[[ Records provided, beginning ]]

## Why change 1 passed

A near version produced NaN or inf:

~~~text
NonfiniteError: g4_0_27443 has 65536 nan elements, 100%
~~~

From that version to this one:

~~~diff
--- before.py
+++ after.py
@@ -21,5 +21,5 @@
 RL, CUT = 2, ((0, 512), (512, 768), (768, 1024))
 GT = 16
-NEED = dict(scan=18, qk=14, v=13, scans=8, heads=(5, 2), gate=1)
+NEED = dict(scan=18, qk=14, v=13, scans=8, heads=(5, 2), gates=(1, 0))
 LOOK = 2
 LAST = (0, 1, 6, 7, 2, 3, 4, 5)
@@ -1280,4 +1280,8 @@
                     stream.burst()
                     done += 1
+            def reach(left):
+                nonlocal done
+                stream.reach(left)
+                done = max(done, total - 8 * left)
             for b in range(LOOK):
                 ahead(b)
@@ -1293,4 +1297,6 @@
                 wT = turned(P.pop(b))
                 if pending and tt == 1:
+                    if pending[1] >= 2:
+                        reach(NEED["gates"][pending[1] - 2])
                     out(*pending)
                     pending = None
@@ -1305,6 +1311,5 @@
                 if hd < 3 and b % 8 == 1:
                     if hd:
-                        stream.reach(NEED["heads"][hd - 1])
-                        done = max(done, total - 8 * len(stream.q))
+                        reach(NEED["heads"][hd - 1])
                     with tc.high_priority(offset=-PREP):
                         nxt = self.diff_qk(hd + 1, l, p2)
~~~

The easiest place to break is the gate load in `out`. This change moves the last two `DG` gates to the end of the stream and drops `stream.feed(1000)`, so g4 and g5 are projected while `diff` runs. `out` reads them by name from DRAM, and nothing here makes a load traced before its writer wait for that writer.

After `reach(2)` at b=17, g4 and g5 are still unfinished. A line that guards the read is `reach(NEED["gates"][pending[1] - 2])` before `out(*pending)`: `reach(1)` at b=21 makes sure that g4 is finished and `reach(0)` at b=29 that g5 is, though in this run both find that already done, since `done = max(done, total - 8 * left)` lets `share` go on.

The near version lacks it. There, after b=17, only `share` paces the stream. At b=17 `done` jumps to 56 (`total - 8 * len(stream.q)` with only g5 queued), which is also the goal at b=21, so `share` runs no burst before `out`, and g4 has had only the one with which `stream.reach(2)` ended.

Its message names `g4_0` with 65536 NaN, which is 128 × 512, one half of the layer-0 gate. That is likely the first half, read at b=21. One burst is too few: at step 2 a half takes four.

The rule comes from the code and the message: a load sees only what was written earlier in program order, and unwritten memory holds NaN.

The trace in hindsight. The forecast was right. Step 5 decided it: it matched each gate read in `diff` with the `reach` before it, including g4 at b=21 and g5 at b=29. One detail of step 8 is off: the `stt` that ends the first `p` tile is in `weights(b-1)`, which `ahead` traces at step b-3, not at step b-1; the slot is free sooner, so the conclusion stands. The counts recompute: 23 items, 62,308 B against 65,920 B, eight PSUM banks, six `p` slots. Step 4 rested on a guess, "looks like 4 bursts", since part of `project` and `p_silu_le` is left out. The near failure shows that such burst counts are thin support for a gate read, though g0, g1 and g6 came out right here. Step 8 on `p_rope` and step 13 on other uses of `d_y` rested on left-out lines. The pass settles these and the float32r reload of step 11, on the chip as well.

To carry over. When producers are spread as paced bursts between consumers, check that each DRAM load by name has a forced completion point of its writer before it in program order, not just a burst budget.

[[ Records provided, end ]]

- _Exercise_:
All that is wanted is the line with "Its message names" and every later line in the entries, reproduced exactly.

- _Final answer_:
Its message names `g4_0` with 65536 NaN, which is 128 × 512, one half of the layer-0 gate. That is likely the first half, read at b=21. One burst is too few: at step 2 a half takes four.

The rule comes from the code and the message: a load sees only what was written earlier in program order, and unwritten memory holds NaN.

The trace in hindsight. The forecast was right. Step 5 decided it: it matched each gate read in `diff` with the `reach` before it, including g4 at b=21 and g5 at b=29. One detail of step 8 is off: the `stt` that ends the first `p` tile is in `weights(b-1)`, which `ahead` traces at step b-3, not at step b-1; the slot is free sooner, so the conclusion stands. The counts recompute: 23 items, 62,308 B against 65,920 B, eight PSUM banks, six `p` slots. Step 4 rested on a guess, "looks like 4 bursts", since part of `project` and `p_silu_le` is left out. The near failure shows that such burst counts are thin support for a gate read, though g0, g1 and g6 came out right here. Step 8 on `p_rope` and step 13 on other uses of `d_y` rested on left-out lines. The pass settles these and the float32r reload of step 11, on the chip as well.

To carry over. When producers are spread as paced bursts between consumers, check that each DRAM load by name has a forced completion point of its writer before it in program order, not just a burst budget.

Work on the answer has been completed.